[[ Data in this exercise open ]]
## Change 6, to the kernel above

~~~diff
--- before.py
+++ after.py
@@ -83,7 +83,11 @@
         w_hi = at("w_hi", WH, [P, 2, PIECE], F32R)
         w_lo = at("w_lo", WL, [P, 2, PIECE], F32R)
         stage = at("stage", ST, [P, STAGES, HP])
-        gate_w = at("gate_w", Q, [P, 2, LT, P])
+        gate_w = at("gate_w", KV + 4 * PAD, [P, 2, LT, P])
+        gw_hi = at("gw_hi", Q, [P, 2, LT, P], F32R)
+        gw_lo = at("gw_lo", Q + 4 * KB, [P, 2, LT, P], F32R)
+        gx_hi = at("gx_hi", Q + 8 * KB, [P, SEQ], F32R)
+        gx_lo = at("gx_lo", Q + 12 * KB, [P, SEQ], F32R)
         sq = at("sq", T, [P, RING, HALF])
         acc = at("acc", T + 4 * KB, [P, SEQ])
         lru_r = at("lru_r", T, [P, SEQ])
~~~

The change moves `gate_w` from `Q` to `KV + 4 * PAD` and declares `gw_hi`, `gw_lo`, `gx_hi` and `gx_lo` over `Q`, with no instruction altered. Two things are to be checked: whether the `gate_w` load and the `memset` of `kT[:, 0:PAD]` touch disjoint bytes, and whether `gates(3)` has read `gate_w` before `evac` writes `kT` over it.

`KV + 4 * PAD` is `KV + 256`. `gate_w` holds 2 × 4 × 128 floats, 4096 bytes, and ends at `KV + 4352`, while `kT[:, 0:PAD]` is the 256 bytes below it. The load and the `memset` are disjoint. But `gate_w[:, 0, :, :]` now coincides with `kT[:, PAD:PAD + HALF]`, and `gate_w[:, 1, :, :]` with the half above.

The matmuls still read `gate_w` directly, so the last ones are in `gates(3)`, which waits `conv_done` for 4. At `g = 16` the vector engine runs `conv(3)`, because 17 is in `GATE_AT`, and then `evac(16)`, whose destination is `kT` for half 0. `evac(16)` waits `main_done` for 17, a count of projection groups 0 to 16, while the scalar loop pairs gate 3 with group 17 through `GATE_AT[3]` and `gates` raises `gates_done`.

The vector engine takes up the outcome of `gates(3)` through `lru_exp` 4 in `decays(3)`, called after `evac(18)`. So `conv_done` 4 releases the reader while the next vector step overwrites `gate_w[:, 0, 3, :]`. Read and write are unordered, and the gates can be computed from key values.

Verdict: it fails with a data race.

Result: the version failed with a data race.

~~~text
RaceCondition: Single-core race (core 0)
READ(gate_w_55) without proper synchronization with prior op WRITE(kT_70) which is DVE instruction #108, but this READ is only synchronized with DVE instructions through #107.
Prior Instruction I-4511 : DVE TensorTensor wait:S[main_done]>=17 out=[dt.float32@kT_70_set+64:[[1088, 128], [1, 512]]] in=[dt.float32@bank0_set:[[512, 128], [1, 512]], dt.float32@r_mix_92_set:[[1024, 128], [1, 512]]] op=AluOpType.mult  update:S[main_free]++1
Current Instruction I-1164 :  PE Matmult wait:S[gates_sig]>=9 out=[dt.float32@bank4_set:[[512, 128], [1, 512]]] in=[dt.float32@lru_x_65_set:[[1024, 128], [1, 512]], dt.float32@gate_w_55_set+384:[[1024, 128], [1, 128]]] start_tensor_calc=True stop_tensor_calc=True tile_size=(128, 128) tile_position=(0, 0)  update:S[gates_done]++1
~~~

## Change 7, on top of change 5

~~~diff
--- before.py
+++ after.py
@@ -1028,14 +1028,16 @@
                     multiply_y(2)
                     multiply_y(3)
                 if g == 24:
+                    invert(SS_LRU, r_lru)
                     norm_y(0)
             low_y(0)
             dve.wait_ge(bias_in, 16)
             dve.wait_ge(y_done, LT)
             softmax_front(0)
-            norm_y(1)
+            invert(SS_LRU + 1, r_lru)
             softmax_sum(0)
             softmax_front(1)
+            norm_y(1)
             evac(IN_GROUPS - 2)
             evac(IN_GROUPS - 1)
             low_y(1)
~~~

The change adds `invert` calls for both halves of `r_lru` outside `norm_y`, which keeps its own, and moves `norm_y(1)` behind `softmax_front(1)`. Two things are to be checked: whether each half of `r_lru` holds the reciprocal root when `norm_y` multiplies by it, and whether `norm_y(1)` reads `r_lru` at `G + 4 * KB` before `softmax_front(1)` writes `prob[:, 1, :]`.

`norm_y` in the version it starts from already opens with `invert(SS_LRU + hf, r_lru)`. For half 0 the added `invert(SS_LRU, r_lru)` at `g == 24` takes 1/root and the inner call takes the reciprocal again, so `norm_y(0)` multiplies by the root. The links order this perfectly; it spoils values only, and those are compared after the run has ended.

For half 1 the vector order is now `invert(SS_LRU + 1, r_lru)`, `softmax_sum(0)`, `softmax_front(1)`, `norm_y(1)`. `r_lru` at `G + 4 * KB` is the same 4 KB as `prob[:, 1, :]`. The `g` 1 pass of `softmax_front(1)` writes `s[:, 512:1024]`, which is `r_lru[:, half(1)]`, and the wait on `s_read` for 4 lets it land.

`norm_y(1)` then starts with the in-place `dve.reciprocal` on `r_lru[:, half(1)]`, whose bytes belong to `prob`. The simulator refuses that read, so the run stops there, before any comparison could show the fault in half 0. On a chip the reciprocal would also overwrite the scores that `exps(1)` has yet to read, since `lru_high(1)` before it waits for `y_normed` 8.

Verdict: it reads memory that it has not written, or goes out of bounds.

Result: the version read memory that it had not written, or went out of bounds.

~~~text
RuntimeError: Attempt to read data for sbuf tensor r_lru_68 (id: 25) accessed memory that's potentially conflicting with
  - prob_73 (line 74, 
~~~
[[ Data in this exercise closed ]]
[[ Data in this exercise open ]]
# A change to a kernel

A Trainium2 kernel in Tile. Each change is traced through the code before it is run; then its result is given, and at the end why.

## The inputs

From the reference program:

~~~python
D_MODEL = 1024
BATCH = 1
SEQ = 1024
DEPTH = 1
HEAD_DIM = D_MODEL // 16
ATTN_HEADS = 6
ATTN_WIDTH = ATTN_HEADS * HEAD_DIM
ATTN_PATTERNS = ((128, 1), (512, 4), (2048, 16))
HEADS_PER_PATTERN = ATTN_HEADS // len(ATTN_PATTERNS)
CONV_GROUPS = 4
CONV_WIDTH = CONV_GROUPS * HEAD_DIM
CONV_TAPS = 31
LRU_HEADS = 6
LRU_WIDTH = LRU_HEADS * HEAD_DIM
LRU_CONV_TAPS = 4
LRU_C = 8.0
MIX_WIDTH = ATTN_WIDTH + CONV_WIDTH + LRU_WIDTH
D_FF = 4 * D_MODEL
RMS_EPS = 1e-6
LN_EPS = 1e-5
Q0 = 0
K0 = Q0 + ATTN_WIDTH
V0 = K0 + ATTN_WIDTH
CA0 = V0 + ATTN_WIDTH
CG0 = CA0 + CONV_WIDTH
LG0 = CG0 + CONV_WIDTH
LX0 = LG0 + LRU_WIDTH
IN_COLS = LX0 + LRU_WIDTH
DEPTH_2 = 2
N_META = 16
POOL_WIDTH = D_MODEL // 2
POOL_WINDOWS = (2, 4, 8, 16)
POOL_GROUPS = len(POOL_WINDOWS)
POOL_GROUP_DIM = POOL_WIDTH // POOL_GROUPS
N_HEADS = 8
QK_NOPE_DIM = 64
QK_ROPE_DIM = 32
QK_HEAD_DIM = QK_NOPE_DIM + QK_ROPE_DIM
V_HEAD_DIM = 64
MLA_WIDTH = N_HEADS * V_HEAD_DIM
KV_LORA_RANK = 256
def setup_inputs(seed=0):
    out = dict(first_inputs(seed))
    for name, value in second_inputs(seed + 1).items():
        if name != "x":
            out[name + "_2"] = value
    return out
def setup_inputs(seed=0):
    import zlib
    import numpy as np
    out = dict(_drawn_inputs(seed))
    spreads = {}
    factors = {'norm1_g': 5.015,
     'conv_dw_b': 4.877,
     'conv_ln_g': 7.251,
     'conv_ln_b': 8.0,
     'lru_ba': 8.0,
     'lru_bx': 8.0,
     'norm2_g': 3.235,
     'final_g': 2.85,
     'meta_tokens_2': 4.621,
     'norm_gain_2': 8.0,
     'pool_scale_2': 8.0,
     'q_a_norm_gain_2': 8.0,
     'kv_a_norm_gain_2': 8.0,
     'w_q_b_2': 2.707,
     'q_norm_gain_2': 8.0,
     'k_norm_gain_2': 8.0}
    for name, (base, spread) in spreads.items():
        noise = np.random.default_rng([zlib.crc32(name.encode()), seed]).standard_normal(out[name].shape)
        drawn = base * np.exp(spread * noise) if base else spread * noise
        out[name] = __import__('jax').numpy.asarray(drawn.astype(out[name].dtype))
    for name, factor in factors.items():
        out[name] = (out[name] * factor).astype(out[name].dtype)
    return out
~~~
[[ Data in this exercise closed ]]
→ **Work to complete**:
Using the records above, write out exactly the lines between the one holding "WH, [P, 2, PIECE], F32R)" and the one holding "Q, [P, 2, LT, P], F32R)", inclusive; leave everything else out.

→ **Task output**:
         w_hi = at("w_hi", WH, [P, 2, PIECE], F32R)
         w_lo = at("w_lo", WL, [P, 2, PIECE], F32R)
         stage = at("stage", ST, [P, STAGES, HP])
-        gate_w = at("gate_w", Q, [P, 2, LT, P])
+        gate_w = at("gate_w", KV + 4 * PAD, [P, 2, LT, P])
+        gw_hi = at("gw_hi", Q, [P, 2, LT, P], F32R)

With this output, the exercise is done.